*** Data records
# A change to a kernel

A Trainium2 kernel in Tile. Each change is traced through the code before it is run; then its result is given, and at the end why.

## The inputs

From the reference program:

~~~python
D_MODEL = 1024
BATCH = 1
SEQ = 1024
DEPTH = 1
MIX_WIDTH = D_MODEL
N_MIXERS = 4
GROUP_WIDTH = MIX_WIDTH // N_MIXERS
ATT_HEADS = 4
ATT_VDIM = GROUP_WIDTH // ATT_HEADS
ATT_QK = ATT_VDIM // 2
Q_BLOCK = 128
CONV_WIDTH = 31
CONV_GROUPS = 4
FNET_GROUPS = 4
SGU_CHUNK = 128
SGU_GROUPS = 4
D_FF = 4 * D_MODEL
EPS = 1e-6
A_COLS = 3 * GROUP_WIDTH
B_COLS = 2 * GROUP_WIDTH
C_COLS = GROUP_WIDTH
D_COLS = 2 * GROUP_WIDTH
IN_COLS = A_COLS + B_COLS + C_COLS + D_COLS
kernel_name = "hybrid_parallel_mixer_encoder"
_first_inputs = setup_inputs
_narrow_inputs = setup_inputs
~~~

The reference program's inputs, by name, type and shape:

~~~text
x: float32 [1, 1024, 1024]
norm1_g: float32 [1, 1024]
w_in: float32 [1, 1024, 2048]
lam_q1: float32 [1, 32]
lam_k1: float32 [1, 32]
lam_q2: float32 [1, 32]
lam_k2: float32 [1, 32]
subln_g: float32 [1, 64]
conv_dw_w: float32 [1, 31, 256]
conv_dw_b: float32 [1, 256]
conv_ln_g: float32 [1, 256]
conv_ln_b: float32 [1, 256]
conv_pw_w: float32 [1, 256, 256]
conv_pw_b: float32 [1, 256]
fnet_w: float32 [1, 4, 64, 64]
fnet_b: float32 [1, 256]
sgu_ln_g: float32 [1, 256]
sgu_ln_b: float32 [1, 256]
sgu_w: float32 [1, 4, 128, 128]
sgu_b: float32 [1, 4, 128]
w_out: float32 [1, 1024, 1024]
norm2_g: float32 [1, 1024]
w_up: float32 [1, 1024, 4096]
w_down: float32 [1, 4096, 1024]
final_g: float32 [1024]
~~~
******
Write out, exactly as they appear, the lines from the one containing "ATT_VDIM = GROUP_WIDTH // ATT_HEADS" through the last line of the records above, both included, and nothing more.

> _Response area_
ATT_VDIM = GROUP_WIDTH // ATT_HEADS
ATT_QK = ATT_VDIM // 2
Q_BLOCK = 128
CONV_WIDTH = 31
CONV_GROUPS = 4
FNET_GROUPS = 4
SGU_CHUNK = 128
SGU_GROUPS = 4
D_FF = 4 * D_MODEL
EPS = 1e-6
A_COLS = 3 * GROUP_WIDTH
B_COLS = 2 * GROUP_WIDTH
C_COLS = GROUP_WIDTH
D_COLS = 2 * GROUP_WIDTH
IN_COLS = A_COLS + B_COLS + C_COLS + D_COLS
kernel_name = "hybrid_parallel_mixer_encoder"
_first_inputs = setup_inputs
_narrow_inputs = setup_inputs
~~~

The reference program's inputs, by name, type and shape:

~~~text
x: float32 [1, 1024, 1024]
norm1_g: float32 [1, 1024]
w_in: float32 [1, 1024, 2048]
lam_q1: float32 [1, 32]
lam_k1: float32 [1, 32]
lam_q2: float32 [1, 32]
lam_k2: float32 [1, 32]
subln_g: float32 [1, 64]
conv_dw_w: float32 [1, 31, 256]
conv_dw_b: float32 [1, 256]
conv_ln_g: float32 [1, 256]
conv_ln_b: float32 [1, 256]
conv_pw_w: float32 [1, 256, 256]
conv_pw_b: float32 [1, 256]
fnet_w: float32 [1, 4, 64, 64]
fnet_b: float32 [1, 256]
sgu_ln_g: float32 [1, 256]
sgu_ln_b: float32 [1, 256]
sgu_w: float32 [1, 4, 128, 128]
sgu_b: float32 [1, 4, 128]
w_out: float32 [1, 1024, 1024]
norm2_g: float32 [1, 1024]
w_up: float32 [1, 1024, 4096]
w_down: float32 [1, 4096, 1024]
final_g: float32 [1024]
~~~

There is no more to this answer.